### Exercise requirements
Once you reach the line containing "-243,10 +244,8 @@" in the data below, restate each line word for word up to and including the one containing "nc.vector.memset(ones[n], -0.5 / n)".

-----

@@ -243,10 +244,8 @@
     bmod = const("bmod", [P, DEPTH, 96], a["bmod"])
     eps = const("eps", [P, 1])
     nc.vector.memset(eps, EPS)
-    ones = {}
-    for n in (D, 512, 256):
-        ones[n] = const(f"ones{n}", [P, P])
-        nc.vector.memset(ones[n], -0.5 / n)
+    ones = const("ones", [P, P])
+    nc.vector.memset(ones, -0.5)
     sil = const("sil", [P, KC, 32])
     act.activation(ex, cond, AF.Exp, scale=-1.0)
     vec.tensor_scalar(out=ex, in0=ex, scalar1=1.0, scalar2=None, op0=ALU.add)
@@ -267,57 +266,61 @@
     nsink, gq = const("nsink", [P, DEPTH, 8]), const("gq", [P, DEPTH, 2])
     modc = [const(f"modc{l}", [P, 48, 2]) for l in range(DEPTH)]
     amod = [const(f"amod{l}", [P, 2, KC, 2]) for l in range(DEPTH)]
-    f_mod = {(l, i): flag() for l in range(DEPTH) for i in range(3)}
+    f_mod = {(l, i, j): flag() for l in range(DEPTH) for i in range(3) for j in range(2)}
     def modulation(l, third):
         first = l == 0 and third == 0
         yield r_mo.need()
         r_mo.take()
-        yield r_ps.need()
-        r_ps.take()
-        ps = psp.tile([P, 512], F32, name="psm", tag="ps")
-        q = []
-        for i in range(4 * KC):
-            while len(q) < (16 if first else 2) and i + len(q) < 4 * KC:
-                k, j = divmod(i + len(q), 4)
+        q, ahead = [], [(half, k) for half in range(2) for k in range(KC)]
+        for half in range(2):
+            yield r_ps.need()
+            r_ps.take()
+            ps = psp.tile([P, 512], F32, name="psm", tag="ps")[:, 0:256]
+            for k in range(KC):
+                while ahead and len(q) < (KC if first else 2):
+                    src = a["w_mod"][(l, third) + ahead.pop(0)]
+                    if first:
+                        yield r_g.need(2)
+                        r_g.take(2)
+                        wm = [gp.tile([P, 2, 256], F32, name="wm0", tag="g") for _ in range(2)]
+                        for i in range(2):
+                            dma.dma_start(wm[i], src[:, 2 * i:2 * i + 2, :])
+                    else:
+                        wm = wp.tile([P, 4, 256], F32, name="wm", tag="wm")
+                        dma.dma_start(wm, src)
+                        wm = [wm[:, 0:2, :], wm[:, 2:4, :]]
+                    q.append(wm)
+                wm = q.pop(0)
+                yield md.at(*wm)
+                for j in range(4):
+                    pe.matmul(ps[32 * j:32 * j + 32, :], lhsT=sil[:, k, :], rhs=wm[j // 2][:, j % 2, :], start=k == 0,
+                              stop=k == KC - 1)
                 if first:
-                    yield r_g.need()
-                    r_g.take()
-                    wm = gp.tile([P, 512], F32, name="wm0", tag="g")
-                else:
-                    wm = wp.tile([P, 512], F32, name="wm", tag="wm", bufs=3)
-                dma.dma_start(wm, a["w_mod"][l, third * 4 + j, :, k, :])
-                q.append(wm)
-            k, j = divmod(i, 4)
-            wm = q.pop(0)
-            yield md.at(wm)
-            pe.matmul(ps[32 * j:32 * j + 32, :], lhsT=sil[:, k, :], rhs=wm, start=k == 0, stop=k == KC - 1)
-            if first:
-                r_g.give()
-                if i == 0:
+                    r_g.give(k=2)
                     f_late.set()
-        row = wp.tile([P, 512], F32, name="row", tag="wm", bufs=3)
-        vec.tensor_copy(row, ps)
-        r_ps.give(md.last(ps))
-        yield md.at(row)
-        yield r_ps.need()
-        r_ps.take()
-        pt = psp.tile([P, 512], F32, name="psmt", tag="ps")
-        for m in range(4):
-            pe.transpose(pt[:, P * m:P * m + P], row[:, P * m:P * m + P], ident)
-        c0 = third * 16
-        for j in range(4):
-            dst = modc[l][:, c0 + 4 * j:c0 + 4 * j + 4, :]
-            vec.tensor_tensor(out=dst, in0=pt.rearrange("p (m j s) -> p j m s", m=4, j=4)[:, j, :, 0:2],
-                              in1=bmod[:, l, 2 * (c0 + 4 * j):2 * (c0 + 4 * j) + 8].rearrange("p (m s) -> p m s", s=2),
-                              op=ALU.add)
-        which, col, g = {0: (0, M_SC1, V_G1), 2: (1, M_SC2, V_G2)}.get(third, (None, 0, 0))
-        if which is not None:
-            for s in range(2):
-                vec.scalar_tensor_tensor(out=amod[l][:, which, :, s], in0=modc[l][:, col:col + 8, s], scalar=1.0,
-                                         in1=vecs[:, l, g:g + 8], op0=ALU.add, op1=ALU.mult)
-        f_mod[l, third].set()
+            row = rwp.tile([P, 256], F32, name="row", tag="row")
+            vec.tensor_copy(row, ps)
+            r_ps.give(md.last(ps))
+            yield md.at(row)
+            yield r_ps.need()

-----

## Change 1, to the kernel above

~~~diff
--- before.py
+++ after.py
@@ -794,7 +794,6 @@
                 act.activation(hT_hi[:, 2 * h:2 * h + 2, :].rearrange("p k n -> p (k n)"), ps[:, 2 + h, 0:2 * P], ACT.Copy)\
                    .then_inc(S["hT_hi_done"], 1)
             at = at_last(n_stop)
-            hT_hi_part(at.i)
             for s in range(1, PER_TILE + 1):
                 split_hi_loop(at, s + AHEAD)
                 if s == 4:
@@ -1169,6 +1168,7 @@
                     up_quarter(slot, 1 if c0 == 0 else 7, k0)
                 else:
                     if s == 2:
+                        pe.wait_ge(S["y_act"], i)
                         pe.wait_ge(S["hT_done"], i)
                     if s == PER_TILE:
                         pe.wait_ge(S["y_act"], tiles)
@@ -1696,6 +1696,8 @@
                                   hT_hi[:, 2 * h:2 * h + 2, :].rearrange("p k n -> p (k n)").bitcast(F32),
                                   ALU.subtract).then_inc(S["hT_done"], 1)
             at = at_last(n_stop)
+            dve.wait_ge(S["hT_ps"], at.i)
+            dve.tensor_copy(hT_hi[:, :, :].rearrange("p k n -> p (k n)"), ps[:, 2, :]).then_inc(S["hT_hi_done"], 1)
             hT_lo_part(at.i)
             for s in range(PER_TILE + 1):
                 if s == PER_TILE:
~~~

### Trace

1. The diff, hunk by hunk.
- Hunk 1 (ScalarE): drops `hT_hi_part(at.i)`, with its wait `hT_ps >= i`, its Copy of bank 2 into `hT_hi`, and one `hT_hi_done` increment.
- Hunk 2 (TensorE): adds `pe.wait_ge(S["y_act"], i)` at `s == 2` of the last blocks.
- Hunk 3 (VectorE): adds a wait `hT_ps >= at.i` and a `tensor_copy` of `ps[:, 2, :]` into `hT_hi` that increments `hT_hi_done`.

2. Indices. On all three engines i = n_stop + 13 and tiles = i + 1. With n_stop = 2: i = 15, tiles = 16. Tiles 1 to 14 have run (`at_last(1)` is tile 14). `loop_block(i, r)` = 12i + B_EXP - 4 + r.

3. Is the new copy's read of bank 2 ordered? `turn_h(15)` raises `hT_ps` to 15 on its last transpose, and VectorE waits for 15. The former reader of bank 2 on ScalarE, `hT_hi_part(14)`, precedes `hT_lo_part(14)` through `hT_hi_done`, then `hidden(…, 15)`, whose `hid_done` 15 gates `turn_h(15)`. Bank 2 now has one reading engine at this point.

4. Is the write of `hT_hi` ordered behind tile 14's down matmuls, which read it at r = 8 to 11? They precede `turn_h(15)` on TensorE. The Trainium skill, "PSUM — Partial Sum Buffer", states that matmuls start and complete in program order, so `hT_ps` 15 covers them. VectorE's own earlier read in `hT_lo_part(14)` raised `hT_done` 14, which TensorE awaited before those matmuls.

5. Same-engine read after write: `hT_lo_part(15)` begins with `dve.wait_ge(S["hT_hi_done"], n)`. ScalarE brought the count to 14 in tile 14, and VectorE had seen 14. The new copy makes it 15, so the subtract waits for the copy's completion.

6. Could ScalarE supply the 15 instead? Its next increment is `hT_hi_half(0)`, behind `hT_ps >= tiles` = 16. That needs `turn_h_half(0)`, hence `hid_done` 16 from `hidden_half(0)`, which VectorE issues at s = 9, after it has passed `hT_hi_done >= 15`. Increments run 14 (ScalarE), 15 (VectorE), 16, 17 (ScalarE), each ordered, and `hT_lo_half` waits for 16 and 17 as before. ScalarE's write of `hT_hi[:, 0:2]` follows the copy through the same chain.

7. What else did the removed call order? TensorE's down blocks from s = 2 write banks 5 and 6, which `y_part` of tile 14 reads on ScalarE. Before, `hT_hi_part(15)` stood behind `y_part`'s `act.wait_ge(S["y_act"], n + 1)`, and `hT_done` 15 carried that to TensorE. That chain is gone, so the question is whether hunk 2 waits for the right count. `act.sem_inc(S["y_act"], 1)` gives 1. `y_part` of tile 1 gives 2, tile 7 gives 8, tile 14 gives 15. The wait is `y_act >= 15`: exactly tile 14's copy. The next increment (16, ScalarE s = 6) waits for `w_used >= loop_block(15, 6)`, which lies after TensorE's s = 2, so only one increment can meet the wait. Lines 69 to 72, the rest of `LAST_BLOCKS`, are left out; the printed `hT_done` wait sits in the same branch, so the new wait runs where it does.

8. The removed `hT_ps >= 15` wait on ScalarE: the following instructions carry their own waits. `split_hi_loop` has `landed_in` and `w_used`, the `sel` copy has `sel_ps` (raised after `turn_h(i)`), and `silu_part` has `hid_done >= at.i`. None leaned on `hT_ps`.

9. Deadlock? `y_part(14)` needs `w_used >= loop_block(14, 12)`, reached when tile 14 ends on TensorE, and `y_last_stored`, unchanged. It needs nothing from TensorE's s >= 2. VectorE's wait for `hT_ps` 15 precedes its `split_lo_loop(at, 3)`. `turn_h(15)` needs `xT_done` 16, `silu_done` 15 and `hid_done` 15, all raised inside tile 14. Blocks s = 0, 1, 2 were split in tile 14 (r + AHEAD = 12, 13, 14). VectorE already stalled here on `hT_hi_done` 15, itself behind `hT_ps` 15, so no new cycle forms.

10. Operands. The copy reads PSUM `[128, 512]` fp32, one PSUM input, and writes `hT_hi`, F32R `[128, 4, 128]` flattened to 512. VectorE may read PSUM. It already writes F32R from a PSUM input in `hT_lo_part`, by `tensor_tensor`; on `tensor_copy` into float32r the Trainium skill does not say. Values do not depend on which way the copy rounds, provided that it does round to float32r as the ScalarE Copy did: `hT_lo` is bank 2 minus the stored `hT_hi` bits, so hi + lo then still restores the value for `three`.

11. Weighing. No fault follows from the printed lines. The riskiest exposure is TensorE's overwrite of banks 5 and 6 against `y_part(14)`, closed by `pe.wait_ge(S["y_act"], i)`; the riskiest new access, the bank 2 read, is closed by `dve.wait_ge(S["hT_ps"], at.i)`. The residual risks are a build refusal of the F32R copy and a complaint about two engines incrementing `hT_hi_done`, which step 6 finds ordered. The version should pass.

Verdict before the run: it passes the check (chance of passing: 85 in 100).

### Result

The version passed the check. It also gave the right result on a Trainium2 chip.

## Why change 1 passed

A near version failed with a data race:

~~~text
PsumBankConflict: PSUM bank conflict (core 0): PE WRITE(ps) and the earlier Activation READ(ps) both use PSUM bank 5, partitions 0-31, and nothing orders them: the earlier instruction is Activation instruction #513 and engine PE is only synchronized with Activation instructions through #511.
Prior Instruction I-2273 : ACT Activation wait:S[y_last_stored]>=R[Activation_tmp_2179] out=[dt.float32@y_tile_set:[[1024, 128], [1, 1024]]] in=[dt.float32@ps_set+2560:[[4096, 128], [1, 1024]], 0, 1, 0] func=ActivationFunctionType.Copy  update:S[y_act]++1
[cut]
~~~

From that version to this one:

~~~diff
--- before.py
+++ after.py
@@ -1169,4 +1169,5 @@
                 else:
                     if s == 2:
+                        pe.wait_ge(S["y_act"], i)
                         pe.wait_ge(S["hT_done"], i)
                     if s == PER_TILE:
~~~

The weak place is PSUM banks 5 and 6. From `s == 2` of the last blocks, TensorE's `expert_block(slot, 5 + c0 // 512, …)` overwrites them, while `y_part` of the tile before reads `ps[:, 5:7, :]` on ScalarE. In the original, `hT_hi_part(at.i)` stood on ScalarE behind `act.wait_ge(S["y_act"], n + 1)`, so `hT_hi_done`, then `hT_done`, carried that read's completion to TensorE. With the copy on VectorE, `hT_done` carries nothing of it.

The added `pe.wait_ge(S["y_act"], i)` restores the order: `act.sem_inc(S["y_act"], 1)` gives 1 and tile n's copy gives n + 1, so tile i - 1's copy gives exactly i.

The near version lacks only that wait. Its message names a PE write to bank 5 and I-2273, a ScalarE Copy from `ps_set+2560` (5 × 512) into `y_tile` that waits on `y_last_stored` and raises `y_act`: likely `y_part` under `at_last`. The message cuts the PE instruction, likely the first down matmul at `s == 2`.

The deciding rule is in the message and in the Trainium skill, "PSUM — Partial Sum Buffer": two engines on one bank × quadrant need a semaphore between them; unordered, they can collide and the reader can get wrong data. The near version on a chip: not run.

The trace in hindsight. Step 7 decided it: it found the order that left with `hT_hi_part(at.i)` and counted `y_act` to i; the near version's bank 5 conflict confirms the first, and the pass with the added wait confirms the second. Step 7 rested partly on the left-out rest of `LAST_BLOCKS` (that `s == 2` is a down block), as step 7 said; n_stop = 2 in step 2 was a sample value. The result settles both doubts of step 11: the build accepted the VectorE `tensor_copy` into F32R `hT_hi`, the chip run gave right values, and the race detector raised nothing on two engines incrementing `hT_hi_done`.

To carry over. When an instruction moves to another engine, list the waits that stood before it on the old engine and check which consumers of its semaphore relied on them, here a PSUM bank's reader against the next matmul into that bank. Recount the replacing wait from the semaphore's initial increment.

-----

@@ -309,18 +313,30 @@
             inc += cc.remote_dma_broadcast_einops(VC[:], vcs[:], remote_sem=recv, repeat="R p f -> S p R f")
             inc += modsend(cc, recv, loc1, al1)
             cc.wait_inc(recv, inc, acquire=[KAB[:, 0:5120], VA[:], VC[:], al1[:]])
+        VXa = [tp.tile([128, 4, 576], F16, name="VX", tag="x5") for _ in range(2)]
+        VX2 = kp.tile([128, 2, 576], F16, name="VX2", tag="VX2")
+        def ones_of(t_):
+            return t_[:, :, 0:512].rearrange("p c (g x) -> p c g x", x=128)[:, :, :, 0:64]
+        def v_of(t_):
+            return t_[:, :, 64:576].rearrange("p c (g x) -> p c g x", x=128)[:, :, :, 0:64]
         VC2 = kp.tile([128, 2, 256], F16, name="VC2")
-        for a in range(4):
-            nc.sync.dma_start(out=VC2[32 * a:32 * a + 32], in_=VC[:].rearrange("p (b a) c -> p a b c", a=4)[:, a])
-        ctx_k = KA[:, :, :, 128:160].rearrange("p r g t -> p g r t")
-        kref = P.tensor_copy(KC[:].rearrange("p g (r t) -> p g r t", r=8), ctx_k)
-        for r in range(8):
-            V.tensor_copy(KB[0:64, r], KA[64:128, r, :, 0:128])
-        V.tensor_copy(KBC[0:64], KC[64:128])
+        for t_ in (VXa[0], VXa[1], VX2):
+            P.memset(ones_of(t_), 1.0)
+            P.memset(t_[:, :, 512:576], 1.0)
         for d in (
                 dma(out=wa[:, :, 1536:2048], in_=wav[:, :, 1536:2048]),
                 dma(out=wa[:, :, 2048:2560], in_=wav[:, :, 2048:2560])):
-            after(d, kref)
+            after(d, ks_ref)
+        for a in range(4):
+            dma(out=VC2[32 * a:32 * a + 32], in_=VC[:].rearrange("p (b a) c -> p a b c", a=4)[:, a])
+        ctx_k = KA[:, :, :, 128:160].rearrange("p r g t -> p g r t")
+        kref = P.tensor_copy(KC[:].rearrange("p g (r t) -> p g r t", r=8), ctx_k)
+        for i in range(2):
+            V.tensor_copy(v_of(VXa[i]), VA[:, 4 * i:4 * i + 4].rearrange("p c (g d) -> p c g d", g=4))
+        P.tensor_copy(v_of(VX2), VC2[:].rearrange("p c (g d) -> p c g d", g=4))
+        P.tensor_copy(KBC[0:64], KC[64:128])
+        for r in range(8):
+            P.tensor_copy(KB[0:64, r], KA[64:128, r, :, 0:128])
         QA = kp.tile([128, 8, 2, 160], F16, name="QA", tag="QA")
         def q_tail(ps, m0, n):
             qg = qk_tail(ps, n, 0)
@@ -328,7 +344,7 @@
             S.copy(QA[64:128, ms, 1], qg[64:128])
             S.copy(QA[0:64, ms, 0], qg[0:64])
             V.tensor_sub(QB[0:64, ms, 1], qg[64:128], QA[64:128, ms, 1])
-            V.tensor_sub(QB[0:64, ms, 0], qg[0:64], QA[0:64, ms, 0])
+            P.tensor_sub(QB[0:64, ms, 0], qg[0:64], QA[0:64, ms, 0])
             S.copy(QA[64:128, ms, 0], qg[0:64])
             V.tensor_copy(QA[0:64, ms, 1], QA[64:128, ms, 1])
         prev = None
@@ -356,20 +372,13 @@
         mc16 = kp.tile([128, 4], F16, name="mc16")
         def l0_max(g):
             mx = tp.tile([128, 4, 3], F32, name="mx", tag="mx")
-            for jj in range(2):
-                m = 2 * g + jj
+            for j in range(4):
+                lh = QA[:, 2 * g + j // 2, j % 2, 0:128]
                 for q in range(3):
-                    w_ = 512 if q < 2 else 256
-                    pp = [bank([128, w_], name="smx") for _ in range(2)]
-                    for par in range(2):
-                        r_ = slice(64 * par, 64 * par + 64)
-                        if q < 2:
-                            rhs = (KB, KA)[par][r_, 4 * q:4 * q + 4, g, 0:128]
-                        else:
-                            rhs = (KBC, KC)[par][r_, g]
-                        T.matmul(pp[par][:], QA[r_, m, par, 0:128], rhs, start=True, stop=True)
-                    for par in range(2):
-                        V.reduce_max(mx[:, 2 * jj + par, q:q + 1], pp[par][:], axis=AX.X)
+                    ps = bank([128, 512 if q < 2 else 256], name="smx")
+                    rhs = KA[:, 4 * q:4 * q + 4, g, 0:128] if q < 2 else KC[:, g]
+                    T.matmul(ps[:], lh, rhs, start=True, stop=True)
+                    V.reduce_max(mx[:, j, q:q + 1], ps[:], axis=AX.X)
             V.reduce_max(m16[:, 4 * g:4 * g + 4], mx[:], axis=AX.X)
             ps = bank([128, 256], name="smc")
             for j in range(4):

-----

### Response for this exercise
@@ -243,10 +244,8 @@
     bmod = const("bmod", [P, DEPTH, 96], a["bmod"])
     eps = const("eps", [P, 1])
     nc.vector.memset(eps, EPS)
-    ones = {}
-    for n in (D, 512, 256):
-        ones[n] = const(f"ones{n}", [P, P])
-        nc.vector.memset(ones[n], -0.5 / n)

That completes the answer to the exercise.